Problem requirements:
I would like the number of lines in the data that contain the word "CHUNK". Please give that number alone.

+++

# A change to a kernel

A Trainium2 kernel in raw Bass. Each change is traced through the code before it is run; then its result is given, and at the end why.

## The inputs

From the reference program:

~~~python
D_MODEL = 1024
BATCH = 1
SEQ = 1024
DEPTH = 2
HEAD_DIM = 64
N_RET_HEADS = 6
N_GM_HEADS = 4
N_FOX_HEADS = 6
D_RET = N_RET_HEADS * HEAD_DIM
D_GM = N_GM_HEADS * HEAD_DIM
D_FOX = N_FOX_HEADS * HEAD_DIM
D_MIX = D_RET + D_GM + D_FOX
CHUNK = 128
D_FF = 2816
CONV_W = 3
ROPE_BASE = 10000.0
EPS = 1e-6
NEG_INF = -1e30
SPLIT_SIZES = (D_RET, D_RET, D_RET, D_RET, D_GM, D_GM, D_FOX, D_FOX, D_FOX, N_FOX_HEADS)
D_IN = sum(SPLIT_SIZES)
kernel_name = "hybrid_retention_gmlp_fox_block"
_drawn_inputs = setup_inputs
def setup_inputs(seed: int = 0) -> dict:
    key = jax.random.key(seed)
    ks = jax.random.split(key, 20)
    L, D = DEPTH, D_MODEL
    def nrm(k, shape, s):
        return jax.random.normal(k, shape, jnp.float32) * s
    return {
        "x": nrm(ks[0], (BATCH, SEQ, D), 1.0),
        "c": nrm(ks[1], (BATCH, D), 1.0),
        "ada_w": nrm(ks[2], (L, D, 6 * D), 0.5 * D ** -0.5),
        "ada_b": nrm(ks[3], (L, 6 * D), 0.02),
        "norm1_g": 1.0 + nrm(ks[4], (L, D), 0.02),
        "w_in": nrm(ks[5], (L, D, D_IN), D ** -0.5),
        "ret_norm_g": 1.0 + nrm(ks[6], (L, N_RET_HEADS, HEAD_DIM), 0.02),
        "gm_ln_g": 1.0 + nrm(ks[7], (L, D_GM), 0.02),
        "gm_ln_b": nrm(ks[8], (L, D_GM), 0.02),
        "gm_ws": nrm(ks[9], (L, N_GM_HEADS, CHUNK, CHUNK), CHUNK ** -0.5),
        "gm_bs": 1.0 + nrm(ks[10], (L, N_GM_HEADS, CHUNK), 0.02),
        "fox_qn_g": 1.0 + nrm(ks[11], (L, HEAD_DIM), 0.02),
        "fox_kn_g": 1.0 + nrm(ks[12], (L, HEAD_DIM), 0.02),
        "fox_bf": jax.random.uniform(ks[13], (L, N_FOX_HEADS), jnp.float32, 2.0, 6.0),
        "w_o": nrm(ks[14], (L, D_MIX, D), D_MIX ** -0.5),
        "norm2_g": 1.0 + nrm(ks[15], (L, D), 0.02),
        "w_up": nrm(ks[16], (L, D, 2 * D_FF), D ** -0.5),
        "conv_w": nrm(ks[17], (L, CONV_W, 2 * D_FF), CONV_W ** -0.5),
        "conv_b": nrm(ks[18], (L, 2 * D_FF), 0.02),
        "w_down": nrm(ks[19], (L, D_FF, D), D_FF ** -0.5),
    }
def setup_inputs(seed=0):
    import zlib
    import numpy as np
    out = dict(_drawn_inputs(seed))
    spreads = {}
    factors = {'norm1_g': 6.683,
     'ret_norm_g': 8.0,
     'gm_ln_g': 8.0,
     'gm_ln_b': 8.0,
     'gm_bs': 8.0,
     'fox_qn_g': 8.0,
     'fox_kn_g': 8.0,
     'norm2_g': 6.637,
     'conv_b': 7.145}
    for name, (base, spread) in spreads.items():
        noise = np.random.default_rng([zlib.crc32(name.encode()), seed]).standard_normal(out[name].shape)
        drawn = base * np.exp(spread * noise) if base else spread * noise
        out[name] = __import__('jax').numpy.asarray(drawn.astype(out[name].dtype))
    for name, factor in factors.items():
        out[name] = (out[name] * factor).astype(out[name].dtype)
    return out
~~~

+++

Result of this task:
3